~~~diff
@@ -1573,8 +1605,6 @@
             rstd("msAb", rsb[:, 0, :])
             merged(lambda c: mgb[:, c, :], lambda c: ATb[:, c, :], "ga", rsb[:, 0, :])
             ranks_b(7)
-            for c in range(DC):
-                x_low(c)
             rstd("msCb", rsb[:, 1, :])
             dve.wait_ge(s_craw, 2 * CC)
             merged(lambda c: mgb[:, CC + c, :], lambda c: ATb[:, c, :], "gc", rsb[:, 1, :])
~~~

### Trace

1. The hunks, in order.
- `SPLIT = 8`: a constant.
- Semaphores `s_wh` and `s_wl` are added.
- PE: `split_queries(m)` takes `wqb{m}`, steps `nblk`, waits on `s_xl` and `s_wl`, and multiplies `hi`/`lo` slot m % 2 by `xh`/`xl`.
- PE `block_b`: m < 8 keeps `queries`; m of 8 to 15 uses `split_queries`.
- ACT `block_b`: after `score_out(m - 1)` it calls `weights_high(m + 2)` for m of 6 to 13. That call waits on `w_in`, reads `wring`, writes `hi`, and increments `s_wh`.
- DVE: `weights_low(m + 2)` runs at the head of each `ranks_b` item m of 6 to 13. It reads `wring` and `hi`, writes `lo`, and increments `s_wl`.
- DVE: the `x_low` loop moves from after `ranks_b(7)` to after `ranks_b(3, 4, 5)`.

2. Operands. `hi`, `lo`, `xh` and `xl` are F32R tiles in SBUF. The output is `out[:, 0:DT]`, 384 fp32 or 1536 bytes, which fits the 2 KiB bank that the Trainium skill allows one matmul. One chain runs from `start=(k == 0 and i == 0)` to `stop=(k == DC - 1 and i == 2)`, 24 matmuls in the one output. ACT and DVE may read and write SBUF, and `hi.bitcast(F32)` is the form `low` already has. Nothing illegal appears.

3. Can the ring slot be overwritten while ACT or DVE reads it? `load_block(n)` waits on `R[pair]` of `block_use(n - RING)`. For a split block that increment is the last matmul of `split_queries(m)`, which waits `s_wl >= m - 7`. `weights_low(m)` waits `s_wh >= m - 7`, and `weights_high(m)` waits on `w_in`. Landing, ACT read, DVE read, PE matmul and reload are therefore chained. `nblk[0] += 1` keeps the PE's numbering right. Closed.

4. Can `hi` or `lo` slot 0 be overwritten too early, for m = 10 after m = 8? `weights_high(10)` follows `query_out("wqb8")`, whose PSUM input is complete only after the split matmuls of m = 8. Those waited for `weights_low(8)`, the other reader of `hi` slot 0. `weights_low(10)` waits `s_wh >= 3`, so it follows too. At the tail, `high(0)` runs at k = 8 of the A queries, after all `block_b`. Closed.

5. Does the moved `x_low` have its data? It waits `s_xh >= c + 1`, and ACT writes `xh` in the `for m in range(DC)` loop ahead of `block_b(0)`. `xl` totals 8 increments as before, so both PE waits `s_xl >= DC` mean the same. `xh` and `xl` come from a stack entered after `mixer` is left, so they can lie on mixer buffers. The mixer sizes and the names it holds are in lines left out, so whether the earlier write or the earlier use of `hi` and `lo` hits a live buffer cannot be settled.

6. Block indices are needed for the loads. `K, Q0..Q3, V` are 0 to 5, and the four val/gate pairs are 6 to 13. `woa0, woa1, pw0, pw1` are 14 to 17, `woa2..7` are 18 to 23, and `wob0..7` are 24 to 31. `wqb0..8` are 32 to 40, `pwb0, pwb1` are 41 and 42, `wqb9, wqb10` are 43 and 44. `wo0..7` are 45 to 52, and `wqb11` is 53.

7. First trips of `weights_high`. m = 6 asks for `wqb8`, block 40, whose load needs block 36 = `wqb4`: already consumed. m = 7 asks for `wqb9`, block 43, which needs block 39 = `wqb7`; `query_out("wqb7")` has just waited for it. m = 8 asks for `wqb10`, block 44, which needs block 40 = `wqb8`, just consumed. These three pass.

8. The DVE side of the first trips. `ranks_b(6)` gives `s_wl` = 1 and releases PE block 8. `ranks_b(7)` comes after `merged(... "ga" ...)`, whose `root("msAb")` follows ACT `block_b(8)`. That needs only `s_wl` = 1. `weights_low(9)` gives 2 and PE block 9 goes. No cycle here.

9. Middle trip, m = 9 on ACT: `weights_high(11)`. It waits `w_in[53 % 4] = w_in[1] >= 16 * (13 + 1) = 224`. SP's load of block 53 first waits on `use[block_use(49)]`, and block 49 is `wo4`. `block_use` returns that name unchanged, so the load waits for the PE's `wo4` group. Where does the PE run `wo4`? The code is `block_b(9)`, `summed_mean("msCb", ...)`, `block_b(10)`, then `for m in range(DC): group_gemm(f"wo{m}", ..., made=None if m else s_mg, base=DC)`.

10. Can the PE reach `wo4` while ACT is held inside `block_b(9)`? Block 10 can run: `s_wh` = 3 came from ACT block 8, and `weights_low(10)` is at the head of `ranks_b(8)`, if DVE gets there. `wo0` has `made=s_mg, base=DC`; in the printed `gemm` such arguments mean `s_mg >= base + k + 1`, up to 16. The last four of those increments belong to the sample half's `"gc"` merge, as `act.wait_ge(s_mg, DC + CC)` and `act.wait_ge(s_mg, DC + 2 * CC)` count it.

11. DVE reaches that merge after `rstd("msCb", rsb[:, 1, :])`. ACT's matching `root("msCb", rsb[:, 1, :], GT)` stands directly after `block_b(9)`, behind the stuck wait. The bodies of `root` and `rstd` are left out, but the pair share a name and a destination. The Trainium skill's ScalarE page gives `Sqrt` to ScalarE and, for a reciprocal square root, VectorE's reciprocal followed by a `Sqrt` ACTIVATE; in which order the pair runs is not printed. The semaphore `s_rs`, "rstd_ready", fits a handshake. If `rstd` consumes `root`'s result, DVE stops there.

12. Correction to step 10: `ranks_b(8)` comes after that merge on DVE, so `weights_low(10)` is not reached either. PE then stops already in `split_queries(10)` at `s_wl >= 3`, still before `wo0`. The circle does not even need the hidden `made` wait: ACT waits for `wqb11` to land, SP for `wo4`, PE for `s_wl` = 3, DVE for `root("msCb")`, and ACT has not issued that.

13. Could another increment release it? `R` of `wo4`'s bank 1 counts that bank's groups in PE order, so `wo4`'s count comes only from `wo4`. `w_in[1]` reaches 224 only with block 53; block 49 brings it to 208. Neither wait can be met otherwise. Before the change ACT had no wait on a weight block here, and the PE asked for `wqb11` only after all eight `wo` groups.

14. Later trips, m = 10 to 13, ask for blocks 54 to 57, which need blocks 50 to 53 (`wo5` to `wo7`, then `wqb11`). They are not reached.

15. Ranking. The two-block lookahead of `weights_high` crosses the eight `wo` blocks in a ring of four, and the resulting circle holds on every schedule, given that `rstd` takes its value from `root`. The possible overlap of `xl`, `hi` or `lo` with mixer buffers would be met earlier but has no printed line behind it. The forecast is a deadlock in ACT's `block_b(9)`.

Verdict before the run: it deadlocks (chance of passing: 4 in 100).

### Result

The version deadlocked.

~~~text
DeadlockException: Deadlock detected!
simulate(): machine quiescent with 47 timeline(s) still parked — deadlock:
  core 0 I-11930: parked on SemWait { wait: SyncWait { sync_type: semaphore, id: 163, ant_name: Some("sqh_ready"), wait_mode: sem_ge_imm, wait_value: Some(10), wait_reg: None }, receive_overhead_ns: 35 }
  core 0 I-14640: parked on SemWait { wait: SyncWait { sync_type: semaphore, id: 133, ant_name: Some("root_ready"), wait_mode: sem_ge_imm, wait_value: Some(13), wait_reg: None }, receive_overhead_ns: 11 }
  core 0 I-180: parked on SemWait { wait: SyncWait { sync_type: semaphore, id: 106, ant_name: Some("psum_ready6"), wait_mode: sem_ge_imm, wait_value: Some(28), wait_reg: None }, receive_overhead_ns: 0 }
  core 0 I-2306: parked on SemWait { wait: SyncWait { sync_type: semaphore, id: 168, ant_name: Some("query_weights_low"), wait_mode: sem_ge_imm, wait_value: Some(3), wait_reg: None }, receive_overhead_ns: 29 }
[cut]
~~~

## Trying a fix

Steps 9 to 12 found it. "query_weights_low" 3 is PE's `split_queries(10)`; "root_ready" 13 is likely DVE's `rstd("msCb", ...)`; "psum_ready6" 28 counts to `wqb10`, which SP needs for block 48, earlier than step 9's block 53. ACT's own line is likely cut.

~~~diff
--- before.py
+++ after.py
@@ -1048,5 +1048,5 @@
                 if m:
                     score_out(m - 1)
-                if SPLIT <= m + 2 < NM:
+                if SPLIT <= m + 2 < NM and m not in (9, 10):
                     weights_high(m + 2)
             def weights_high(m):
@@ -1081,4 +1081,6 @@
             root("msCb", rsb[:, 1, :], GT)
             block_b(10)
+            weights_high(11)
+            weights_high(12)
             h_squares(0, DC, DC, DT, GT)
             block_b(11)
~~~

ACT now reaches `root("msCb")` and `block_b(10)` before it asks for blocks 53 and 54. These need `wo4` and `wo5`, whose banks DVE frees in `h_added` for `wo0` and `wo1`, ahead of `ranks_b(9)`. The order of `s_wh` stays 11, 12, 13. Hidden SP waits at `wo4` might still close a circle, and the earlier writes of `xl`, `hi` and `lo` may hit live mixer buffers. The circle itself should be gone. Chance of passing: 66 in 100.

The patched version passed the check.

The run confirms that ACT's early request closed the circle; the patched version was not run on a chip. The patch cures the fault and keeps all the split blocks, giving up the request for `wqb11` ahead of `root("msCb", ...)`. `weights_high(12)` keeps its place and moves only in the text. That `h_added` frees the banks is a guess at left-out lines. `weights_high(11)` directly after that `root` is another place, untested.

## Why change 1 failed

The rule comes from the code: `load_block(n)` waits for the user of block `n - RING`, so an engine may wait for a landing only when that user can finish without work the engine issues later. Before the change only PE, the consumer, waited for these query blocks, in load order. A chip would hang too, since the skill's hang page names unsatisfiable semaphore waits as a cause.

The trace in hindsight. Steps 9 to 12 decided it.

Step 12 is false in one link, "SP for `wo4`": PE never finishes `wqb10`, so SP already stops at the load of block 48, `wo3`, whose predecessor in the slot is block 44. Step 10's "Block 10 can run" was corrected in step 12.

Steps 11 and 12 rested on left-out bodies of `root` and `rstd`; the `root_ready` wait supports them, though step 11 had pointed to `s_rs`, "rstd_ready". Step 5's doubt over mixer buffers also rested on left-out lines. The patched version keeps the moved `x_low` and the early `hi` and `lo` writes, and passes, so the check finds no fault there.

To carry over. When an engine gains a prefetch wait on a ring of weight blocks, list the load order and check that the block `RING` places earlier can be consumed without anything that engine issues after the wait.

■ ■ ■ ■

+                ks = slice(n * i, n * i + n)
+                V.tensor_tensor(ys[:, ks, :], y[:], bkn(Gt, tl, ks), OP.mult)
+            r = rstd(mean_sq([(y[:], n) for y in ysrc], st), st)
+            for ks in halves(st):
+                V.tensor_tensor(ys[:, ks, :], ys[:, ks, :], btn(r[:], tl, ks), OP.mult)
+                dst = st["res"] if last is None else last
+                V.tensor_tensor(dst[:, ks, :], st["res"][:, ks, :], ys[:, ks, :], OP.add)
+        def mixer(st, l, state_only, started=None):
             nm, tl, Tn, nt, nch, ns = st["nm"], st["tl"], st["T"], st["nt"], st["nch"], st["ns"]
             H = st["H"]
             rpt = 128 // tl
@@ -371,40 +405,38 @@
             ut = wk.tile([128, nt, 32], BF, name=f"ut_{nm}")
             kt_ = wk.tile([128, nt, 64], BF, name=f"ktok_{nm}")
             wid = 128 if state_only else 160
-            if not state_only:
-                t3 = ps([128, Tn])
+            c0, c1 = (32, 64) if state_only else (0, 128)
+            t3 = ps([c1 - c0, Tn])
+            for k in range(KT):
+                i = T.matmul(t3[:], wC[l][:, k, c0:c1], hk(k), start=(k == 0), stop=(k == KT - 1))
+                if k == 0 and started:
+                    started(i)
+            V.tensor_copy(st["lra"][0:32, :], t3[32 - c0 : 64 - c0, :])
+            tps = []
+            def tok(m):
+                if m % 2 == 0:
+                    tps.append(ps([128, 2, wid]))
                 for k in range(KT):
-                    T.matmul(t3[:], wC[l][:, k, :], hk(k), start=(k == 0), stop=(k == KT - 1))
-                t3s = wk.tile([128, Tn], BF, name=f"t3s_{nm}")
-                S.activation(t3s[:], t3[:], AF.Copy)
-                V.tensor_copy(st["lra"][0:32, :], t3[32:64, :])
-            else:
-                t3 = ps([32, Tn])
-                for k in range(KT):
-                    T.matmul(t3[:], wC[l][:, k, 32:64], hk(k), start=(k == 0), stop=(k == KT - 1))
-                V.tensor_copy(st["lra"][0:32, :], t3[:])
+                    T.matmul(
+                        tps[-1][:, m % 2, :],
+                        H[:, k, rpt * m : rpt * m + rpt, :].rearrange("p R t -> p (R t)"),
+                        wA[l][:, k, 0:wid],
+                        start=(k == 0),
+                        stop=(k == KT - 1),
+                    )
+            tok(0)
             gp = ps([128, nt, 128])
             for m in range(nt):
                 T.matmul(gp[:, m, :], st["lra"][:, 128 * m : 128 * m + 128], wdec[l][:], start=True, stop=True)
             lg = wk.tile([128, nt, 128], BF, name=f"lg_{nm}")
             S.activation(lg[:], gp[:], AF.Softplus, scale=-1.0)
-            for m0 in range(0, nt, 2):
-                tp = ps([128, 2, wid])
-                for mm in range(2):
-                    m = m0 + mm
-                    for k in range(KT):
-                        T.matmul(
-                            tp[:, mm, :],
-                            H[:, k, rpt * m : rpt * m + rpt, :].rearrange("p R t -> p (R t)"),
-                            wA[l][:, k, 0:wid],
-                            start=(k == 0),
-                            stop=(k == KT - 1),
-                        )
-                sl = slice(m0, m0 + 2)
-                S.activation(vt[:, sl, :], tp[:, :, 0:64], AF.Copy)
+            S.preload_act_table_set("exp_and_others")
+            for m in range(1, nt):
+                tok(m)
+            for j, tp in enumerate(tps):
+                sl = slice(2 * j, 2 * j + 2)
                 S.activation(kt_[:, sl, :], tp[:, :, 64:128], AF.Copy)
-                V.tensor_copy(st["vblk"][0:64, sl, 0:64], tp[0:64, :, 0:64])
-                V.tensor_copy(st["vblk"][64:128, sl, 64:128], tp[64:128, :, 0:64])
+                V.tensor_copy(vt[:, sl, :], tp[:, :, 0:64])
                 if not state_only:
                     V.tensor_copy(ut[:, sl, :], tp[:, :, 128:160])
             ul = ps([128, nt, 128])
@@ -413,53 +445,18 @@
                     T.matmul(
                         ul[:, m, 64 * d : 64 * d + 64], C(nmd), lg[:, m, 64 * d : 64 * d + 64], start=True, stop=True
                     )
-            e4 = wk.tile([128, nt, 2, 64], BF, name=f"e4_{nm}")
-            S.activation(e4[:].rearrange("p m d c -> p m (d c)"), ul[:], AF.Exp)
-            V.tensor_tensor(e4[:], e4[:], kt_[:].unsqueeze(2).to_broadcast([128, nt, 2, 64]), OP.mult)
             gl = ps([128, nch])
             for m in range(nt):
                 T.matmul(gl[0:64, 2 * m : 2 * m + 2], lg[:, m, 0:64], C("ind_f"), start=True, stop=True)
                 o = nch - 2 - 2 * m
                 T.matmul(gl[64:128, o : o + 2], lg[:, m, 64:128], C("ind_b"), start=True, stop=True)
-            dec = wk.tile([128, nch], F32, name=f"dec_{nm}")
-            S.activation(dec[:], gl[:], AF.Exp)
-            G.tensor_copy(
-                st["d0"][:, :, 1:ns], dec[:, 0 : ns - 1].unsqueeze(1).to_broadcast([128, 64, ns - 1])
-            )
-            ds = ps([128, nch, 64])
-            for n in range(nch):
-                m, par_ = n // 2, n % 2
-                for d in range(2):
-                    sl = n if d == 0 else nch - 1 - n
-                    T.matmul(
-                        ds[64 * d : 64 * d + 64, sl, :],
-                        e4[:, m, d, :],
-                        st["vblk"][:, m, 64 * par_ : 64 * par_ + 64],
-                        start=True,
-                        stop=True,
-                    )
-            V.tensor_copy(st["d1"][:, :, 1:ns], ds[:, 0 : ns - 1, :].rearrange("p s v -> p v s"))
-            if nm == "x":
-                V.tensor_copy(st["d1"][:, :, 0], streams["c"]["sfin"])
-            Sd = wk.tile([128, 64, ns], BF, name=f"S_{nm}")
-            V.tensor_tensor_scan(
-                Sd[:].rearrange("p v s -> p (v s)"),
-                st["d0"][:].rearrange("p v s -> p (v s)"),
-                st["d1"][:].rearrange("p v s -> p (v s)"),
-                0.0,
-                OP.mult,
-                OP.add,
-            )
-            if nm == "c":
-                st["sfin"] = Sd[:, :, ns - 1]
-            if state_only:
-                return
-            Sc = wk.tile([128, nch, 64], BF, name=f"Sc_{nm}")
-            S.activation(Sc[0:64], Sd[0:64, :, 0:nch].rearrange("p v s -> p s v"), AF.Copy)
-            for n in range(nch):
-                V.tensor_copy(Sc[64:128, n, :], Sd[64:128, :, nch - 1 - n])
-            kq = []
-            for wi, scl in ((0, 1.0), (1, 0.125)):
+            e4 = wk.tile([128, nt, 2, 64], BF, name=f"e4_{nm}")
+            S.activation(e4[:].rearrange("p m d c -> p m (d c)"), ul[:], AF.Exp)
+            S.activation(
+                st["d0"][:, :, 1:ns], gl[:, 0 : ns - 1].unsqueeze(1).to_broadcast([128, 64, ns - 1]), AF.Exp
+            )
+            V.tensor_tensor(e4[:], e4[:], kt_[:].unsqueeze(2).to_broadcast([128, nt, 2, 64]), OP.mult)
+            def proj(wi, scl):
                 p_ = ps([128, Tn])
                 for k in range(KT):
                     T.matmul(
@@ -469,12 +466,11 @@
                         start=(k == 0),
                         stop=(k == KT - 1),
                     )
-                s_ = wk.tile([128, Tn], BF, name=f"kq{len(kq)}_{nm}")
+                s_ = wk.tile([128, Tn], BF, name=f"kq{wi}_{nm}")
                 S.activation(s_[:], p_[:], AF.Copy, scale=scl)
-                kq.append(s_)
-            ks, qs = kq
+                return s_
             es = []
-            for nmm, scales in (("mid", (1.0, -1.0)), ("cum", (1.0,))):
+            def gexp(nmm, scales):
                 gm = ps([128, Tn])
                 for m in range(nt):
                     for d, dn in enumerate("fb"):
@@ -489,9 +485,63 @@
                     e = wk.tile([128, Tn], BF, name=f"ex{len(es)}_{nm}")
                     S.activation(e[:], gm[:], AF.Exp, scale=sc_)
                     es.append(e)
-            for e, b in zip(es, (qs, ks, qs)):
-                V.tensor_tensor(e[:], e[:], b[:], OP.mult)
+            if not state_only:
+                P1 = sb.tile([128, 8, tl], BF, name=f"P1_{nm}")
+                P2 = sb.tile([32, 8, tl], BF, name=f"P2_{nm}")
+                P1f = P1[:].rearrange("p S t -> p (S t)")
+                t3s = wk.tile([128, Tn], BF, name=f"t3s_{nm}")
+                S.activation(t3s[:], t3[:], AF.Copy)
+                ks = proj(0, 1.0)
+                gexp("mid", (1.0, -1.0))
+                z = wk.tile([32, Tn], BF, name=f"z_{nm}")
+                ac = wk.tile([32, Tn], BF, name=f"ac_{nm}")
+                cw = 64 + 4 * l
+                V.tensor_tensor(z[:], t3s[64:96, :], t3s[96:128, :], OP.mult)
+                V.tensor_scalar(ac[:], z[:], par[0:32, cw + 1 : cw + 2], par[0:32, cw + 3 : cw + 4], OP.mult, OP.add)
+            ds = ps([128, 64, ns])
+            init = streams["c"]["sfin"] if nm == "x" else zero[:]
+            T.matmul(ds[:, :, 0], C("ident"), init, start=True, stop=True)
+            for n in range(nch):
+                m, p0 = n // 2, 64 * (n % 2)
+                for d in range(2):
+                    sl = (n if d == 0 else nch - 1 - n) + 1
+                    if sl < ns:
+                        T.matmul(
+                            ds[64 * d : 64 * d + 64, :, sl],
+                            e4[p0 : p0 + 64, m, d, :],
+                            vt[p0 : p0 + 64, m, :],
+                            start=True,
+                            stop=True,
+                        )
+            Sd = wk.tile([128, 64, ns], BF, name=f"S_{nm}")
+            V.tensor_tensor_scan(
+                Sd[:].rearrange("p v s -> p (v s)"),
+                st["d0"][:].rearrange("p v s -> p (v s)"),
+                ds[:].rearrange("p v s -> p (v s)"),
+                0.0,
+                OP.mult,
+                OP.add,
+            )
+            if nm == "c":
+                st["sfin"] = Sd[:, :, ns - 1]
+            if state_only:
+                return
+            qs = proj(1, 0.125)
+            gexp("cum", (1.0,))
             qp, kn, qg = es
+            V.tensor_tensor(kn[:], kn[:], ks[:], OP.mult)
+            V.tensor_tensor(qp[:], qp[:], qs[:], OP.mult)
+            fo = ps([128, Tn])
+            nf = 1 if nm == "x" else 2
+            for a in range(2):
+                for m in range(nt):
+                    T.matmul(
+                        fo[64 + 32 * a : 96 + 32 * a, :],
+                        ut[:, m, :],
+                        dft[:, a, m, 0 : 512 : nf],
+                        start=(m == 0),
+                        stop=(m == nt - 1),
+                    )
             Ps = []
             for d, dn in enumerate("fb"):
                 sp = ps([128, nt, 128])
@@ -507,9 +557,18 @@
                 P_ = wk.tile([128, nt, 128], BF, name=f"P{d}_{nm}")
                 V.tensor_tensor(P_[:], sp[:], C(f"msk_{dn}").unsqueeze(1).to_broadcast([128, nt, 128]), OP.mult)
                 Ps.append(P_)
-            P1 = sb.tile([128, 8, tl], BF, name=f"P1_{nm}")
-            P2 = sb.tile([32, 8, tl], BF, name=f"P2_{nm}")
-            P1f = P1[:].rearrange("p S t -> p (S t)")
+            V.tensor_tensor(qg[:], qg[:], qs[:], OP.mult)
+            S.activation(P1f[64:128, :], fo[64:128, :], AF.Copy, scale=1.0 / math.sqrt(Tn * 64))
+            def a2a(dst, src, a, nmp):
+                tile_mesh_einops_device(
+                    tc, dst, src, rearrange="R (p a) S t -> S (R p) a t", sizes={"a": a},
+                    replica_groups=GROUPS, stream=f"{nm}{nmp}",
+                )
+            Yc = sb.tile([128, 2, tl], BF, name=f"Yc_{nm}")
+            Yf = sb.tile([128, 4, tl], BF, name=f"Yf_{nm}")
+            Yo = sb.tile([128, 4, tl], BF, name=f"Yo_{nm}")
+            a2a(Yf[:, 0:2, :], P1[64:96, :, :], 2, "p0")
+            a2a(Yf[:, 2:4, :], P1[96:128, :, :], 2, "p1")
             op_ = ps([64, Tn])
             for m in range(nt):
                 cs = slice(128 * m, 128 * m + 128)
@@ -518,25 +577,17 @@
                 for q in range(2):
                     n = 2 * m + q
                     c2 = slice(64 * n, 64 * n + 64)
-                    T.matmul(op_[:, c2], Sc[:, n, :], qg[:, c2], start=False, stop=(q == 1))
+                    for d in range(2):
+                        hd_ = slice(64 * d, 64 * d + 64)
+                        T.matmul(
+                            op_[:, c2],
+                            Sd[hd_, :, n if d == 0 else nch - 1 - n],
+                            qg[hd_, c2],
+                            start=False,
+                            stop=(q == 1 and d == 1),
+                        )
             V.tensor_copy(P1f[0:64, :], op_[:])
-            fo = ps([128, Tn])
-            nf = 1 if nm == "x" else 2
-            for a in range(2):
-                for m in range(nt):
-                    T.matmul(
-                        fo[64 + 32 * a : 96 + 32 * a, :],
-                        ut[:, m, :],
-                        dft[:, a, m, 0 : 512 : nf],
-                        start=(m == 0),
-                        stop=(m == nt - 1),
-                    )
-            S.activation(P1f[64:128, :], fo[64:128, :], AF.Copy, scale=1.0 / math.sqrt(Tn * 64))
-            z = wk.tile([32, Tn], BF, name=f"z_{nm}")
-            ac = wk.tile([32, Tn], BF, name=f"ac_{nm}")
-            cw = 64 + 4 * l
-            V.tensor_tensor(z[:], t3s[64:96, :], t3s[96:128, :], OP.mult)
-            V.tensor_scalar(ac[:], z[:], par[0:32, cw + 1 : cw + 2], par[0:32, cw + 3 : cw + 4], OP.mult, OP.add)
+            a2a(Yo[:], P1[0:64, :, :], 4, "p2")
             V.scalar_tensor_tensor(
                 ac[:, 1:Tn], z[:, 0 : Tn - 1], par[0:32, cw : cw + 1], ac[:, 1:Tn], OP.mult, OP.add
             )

■ ■ ■ ■

* [What the task asks]:
Given the records above, restate word for word only the lines starting at the one with "Verdict before the" and ending at the one with "simulate(): machine quiescent".

* [Finished exercise]:
Verdict before the run: it deadlocks (chance of passing: 4 in 100).

### Result

The version deadlocked.

~~~text
DeadlockException: Deadlock detected!
simulate(): machine quiescent with 47 timeline(s) still parked — deadlock:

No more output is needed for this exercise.